### Exercise directions
Find the lines in the records that carry the word "banks". Copy each one.
++++ Material to process
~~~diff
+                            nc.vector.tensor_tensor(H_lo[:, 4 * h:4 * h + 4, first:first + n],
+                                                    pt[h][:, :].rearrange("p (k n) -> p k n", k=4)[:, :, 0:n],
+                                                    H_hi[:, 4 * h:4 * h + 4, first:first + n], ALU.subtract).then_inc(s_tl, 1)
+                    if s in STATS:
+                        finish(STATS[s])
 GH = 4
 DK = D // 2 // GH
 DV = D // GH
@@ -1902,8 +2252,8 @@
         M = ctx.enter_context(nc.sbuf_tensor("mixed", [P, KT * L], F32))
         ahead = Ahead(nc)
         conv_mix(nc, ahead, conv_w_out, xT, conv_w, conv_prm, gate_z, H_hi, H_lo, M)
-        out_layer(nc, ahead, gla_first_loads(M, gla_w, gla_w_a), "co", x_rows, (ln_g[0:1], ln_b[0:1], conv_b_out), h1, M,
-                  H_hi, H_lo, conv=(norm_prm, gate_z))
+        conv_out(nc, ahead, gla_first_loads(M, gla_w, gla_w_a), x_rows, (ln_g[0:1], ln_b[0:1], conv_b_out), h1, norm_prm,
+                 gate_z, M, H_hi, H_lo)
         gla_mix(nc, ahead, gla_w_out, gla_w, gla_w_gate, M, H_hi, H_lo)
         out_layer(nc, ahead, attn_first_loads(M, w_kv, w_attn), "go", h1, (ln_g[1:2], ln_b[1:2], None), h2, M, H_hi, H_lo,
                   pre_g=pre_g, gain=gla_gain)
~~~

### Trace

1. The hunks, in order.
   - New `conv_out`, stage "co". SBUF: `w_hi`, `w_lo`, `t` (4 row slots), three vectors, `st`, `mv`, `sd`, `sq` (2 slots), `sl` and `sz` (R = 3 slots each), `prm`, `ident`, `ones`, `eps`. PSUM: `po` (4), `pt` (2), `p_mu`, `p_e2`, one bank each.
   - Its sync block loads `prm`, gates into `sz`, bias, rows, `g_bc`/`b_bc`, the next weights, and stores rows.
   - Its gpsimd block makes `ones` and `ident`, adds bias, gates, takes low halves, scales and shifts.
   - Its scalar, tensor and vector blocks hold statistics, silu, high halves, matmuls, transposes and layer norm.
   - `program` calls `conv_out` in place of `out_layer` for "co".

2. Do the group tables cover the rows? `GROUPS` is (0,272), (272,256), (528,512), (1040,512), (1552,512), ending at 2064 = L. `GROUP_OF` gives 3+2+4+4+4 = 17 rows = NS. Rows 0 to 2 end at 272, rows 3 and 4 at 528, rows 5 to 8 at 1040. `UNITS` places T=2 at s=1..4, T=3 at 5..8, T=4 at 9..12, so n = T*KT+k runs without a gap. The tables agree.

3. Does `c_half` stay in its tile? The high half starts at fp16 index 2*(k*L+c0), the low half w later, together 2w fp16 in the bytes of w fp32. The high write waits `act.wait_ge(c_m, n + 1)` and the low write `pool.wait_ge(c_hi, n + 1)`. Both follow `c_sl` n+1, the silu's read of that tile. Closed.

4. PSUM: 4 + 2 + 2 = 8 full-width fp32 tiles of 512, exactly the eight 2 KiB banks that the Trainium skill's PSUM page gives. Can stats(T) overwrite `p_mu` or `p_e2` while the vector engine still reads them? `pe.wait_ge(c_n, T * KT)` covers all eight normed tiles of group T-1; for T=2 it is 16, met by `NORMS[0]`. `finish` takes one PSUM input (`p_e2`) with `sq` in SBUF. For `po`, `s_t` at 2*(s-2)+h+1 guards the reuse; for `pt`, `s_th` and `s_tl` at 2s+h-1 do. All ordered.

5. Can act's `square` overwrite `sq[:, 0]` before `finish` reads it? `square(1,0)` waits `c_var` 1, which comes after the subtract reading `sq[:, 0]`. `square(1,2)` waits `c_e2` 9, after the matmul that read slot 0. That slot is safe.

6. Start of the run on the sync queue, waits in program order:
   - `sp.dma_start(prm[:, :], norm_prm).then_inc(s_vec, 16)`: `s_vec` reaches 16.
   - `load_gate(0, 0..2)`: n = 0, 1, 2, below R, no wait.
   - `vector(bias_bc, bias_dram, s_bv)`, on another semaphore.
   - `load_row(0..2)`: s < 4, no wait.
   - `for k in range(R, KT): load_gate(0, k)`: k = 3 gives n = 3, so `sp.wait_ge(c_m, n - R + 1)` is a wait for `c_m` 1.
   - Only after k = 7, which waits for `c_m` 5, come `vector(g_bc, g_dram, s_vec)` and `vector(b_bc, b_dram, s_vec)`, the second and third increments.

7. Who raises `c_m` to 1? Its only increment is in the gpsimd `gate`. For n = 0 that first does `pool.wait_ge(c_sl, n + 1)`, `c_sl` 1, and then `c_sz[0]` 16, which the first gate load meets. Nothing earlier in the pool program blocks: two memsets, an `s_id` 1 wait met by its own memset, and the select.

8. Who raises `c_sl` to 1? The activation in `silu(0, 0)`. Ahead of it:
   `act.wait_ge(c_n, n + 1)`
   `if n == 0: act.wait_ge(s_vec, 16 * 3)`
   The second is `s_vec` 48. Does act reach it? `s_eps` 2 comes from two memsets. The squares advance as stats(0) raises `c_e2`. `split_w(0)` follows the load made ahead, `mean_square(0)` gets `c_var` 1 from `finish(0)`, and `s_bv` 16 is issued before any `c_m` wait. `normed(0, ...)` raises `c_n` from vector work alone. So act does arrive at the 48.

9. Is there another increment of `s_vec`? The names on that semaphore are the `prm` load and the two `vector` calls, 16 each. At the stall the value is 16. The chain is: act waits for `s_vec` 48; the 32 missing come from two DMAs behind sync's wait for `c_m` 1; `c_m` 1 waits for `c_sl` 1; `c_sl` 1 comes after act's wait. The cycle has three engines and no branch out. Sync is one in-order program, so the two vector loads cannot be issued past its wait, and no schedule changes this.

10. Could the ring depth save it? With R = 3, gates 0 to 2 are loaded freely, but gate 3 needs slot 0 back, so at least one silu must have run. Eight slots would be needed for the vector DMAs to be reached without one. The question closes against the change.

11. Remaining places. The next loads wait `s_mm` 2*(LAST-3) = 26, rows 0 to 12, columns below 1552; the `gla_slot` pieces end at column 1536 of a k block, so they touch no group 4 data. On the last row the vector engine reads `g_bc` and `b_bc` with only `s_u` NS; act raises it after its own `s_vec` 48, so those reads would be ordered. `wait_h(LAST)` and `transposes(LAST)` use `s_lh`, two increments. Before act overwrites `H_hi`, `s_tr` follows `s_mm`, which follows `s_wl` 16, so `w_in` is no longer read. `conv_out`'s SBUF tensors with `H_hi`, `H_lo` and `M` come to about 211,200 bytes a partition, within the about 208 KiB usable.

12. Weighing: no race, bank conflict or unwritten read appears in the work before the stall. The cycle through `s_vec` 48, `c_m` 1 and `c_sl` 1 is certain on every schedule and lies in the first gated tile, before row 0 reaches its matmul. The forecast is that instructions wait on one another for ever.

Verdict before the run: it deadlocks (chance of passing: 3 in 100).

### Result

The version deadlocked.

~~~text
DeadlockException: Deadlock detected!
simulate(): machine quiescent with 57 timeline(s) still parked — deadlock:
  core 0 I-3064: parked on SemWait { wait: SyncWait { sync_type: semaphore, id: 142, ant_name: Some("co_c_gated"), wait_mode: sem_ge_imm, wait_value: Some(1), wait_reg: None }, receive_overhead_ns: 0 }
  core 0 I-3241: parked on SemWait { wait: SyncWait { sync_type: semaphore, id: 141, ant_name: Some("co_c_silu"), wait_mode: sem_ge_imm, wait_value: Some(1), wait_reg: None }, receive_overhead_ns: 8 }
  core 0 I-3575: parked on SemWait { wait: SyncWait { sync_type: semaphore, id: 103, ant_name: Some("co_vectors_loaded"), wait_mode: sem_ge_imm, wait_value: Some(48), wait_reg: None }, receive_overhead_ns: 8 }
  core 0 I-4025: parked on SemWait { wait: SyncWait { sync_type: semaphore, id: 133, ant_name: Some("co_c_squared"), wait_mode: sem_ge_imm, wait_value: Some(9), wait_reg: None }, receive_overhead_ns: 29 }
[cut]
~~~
++++++++
++++ Material to process
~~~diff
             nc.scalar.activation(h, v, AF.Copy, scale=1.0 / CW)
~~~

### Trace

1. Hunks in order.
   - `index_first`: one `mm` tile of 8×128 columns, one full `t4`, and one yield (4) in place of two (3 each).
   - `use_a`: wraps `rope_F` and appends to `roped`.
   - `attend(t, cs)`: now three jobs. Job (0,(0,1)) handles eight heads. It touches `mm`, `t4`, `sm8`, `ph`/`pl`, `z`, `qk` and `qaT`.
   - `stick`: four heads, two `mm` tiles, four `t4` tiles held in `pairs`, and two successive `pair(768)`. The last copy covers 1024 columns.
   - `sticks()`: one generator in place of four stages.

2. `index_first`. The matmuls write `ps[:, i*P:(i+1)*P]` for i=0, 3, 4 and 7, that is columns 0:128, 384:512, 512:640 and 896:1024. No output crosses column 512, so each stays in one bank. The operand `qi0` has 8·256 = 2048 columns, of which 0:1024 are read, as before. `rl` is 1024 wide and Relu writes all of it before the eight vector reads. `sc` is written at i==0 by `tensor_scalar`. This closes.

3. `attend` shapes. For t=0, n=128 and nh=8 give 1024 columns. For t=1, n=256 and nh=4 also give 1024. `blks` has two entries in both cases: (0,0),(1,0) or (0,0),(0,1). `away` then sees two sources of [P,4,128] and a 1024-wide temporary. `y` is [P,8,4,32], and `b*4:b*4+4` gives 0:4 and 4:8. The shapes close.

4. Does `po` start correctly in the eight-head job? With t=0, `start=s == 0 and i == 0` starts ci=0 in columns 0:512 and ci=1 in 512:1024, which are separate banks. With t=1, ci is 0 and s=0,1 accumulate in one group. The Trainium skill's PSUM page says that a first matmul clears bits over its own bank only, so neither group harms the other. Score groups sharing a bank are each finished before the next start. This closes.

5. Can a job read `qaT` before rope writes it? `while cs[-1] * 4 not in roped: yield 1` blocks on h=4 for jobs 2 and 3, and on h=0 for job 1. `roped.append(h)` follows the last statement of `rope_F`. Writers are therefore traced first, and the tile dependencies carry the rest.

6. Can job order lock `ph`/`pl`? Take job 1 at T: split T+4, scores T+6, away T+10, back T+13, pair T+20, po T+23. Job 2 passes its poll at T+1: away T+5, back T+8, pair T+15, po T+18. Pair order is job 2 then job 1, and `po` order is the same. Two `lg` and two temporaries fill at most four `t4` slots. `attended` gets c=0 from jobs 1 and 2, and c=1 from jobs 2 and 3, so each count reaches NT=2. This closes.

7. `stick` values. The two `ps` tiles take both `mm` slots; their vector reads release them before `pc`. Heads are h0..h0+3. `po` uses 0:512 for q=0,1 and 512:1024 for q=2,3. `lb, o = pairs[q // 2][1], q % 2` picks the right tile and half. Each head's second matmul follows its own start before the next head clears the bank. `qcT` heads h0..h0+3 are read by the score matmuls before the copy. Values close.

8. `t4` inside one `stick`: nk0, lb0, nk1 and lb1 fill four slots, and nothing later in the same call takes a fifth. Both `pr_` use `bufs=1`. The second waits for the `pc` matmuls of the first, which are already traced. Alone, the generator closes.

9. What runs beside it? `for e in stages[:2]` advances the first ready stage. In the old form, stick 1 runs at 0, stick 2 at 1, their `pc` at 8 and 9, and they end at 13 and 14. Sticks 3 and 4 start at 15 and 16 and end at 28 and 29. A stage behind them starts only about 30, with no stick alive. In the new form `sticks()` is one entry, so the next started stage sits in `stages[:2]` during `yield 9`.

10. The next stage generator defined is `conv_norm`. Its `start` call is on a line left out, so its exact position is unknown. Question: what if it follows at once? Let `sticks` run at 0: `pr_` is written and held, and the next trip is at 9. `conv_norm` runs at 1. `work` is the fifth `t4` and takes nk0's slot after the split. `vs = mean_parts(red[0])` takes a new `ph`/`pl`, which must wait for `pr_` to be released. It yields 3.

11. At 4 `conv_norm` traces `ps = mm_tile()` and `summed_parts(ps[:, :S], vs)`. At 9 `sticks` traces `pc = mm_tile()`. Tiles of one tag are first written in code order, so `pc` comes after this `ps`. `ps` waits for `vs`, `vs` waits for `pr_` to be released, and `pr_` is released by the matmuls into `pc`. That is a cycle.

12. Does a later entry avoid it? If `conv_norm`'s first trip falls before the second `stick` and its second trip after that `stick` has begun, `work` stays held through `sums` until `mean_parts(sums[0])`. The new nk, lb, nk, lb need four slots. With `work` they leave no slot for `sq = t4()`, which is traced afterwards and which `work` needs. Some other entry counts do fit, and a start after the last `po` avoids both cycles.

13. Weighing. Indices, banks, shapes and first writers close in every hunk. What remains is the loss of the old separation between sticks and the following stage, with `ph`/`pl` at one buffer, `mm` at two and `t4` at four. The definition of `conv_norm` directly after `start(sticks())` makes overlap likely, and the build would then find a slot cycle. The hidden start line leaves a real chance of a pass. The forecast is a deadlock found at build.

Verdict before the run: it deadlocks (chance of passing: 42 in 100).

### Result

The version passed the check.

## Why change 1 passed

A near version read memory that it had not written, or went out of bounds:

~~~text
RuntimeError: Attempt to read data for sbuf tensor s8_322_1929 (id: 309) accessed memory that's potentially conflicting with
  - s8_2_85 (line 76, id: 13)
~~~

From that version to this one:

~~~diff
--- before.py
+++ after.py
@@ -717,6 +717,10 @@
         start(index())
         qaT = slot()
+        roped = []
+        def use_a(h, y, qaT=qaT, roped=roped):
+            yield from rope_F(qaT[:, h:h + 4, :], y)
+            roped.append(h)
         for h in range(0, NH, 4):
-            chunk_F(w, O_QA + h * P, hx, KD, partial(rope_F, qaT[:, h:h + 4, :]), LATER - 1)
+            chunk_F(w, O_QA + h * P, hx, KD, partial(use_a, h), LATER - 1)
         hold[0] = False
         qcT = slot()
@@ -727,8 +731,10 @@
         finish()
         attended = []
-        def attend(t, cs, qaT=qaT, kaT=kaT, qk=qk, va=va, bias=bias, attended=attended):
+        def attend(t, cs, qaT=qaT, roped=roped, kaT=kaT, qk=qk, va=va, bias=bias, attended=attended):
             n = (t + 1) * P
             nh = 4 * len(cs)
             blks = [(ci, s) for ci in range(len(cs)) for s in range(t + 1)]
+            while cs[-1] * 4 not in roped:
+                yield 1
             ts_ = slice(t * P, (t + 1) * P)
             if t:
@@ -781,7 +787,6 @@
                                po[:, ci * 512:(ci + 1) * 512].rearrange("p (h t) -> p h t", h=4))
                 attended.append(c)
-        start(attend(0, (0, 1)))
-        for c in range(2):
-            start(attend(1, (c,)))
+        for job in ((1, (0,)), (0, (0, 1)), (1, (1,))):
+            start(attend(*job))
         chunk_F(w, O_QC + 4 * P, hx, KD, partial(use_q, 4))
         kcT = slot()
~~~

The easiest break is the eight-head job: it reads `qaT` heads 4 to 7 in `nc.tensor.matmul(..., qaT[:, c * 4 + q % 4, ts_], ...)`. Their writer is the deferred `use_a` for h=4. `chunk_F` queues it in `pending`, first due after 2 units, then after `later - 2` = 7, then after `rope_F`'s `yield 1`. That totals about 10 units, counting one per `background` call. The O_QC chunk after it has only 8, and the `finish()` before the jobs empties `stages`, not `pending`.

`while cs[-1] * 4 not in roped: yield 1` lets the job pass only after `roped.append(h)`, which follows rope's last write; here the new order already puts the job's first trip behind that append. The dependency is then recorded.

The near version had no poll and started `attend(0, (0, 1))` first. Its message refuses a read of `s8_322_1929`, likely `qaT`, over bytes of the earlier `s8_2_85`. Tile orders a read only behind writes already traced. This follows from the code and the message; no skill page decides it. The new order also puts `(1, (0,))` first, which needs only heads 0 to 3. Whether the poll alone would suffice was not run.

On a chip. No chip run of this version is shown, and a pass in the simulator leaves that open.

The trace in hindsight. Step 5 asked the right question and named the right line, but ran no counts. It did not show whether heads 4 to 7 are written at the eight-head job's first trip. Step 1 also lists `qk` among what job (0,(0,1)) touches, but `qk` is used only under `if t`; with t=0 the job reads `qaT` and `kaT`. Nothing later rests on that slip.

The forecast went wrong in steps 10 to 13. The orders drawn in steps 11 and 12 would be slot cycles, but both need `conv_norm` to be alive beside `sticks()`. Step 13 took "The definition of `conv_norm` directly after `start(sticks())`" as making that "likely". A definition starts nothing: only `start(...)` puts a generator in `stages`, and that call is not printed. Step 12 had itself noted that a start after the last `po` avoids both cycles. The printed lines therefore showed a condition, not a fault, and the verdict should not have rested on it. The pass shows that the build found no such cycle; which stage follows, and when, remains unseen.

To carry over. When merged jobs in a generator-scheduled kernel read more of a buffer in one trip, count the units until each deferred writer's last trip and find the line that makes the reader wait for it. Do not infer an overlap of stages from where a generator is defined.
++++++++
### Solution below
4. PSUM: 4 + 2 + 2 = 8 full-width fp32 tiles of 512, exactly the eight 2 KiB banks that the Trainium skill's PSUM page gives. Can stats(T) overwrite `p_mu` or `p_e2` while the vector engine still reads them? `pe.wait_ge(c_n, T * KT)` covers all eight normed tiles of group T-1; for T=2 it is 16, met by `NORMS[0]`. `finish` takes one PSUM input (`p_e2`) with `sq` in SBUF. For `po`, `s_t` at 2*(s-2)+h+1 guards the reuse; for `pt`, `s_th` and `s_tl` at 2s+h-1 do. All ordered.
4. Does `po` start correctly in the eight-head job? With t=0, `start=s == 0 and i == 0` starts ci=0 in columns 0:512 and ci=1 in 512:1024, which are separate banks. With t=1, ci is 0 and s=0,1 accumulate in one group. The Trainium skill's PSUM page says that a first matmul clears bits over its own bank only, so neither group harms the other. Score groups sharing a bank are each finished before the next start. This closes.
13. Weighing. Indices, banks, shapes and first writers close in every hunk. What remains is the loss of the old separation between sticks and the following stage, with `ph`/`pl` at one buffer, `mm` at two and `t4` at four. The definition of `conv_norm` directly after `start(sticks())` makes overlap likely, and the build would then find a slot cycle. The hidden start line leaves a real chance of a pass. The forecast is a deadlock found at build.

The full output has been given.